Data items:
####

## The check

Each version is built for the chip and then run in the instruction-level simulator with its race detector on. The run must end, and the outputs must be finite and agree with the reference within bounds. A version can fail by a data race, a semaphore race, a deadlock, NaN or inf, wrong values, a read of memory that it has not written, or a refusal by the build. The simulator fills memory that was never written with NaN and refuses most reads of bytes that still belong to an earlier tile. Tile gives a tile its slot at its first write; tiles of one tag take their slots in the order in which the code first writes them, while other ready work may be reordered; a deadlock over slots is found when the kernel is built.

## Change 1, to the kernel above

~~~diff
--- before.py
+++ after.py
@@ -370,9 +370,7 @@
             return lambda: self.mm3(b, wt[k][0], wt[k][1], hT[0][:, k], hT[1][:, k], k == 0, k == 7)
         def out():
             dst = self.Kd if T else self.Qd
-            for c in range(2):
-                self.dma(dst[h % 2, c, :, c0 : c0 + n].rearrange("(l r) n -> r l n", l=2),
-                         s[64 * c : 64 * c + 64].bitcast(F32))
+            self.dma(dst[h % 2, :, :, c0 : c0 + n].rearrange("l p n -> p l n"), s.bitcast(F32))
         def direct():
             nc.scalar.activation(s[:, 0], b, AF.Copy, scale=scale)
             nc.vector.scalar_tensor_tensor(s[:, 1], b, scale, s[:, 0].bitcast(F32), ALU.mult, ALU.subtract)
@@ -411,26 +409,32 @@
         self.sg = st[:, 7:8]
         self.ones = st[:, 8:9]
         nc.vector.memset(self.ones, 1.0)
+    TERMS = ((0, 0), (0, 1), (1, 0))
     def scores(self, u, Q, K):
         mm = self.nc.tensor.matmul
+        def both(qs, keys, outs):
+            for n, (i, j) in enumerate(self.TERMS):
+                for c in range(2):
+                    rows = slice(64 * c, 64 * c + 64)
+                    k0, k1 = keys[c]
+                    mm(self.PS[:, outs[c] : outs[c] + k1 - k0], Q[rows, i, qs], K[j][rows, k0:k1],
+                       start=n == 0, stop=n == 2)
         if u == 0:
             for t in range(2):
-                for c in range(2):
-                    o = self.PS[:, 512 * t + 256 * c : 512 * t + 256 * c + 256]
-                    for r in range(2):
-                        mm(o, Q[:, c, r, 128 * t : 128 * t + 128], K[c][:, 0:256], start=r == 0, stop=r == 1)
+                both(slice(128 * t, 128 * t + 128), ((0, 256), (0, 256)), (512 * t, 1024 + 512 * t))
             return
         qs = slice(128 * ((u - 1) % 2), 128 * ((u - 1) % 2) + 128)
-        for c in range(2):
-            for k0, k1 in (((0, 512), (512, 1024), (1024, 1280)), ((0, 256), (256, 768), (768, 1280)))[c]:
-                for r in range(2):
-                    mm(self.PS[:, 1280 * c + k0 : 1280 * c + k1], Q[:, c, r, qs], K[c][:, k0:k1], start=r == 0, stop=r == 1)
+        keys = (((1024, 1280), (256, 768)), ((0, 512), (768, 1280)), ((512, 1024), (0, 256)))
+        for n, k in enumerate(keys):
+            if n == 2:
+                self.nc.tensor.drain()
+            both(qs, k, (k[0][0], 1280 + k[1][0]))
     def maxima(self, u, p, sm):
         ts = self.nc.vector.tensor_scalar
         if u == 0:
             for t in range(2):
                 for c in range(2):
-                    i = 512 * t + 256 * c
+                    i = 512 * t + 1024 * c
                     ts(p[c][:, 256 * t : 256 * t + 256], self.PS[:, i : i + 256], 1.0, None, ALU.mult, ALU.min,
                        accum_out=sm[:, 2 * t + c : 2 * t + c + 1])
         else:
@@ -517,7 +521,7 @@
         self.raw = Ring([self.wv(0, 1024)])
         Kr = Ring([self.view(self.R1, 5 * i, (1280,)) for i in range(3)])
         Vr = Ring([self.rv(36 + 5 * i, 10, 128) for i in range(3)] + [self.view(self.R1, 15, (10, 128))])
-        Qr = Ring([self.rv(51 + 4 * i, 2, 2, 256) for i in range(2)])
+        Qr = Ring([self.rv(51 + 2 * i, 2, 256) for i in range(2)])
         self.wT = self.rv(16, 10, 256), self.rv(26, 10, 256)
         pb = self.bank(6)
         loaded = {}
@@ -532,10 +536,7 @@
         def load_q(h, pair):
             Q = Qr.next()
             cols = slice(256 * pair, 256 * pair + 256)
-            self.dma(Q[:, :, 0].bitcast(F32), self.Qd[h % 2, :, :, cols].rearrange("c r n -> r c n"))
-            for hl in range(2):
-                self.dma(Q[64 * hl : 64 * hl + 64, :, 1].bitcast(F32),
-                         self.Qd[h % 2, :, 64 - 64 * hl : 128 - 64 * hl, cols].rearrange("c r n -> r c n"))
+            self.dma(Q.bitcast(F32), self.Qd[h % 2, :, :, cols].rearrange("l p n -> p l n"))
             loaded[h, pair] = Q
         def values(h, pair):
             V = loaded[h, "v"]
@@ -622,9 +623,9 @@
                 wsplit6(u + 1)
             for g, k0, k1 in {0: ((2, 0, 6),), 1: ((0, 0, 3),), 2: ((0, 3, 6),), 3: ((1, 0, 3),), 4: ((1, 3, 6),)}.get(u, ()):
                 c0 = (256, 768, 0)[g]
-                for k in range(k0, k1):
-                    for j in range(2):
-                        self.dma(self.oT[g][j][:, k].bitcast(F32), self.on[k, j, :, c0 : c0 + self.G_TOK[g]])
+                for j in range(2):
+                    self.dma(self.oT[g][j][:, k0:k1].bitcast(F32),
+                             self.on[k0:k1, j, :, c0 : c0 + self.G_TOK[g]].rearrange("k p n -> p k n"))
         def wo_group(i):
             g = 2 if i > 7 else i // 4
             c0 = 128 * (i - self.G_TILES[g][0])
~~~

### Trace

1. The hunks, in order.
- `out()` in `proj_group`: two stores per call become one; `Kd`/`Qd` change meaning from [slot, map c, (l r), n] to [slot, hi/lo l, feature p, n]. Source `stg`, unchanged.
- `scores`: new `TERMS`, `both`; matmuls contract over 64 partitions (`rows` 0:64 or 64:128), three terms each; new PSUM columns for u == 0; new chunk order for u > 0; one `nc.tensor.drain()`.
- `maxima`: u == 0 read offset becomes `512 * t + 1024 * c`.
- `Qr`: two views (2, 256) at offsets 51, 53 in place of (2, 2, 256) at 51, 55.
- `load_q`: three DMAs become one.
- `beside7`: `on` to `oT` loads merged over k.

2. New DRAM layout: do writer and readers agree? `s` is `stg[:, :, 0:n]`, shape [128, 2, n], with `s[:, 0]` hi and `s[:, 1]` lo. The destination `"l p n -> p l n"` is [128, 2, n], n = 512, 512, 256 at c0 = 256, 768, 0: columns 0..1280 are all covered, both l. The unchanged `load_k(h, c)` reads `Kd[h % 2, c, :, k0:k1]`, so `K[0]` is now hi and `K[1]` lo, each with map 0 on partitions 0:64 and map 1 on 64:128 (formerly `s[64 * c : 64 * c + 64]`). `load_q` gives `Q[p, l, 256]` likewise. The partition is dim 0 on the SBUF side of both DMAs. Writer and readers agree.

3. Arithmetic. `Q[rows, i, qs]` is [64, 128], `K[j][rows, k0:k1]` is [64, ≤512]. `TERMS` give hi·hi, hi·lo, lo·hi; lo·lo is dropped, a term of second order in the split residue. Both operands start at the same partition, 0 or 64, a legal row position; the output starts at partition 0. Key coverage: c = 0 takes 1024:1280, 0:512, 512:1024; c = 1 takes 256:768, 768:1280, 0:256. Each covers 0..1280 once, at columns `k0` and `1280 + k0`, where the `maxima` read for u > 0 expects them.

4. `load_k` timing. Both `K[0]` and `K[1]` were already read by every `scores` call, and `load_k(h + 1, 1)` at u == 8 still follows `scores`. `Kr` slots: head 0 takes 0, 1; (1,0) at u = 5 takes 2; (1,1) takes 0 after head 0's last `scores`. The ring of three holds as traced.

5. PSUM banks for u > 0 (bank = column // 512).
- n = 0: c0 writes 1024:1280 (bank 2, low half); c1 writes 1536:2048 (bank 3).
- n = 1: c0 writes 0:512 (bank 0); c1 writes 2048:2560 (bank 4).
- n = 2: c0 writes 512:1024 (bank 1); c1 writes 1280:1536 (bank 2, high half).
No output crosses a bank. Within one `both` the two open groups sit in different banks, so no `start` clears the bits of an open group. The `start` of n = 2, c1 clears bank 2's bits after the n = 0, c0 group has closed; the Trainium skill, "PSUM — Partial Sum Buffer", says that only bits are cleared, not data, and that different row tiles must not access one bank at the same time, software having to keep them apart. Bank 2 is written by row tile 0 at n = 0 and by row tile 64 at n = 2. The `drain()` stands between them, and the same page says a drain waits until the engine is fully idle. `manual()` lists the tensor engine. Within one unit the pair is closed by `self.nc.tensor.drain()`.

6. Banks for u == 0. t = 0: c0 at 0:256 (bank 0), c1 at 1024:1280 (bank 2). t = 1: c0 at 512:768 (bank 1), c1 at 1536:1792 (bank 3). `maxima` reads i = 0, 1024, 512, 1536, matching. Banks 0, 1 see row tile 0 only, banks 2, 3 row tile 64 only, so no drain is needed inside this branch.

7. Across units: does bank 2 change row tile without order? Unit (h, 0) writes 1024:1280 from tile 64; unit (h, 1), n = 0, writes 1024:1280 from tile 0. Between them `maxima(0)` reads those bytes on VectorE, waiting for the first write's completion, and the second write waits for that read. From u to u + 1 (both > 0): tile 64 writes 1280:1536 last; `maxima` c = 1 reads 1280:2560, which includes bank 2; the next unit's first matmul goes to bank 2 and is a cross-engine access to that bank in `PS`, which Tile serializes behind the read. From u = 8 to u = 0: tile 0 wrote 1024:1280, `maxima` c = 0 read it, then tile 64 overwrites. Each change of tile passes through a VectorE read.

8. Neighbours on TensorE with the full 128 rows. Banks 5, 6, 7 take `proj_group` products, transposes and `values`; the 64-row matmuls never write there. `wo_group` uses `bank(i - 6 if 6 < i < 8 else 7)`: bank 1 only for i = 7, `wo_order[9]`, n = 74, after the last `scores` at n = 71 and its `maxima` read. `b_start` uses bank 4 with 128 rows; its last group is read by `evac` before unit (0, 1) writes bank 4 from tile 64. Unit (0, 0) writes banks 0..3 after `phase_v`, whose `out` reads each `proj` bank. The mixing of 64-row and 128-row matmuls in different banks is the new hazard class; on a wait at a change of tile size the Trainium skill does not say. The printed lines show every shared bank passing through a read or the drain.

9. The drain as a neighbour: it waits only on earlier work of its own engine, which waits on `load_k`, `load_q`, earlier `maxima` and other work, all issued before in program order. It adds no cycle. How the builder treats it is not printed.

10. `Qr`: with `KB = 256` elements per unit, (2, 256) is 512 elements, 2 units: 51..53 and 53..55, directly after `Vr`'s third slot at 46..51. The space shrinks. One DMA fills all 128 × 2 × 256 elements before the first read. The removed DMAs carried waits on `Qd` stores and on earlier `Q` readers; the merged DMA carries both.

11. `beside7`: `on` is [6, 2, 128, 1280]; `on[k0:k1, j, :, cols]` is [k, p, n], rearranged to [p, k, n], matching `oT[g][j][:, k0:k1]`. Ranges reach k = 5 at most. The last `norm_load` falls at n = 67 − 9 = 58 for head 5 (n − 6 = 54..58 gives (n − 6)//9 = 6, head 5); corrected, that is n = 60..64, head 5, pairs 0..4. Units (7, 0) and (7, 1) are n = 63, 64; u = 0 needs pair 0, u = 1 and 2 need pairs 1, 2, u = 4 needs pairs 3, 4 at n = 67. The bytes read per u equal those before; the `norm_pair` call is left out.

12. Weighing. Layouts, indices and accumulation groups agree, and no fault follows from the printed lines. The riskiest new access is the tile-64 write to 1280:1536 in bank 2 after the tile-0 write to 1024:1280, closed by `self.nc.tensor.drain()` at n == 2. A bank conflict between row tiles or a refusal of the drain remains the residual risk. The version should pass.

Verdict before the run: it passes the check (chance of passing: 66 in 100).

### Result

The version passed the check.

####

# Aim of the task:
From the data above, return every line from the line that has "i, 2, 256) for i in range(2)])" up to and including the line that has "self.dma(Q[64 * hl", exactly.

# The answer:
+        Qr = Ring([self.rv(51 + 2 * i, 2, 256) for i in range(2)])
         self.wT = self.rv(16, 10, 256), self.rv(26, 10, 256)
         pb = self.bank(6)
         loaded = {}
@@ -532,10 +536,7 @@
         def load_q(h, pair):
             Q = Qr.next()
             cols = slice(256 * pair, 256 * pair + 256)
-            self.dma(Q[:, :, 0].bitcast(F32), self.Qd[h % 2, :, :, cols].rearrange("c r n -> r c n"))
-            for hl in range(2):
-                self.dma(Q[64 * hl : 64 * hl + 64, :, 1].bitcast(F32),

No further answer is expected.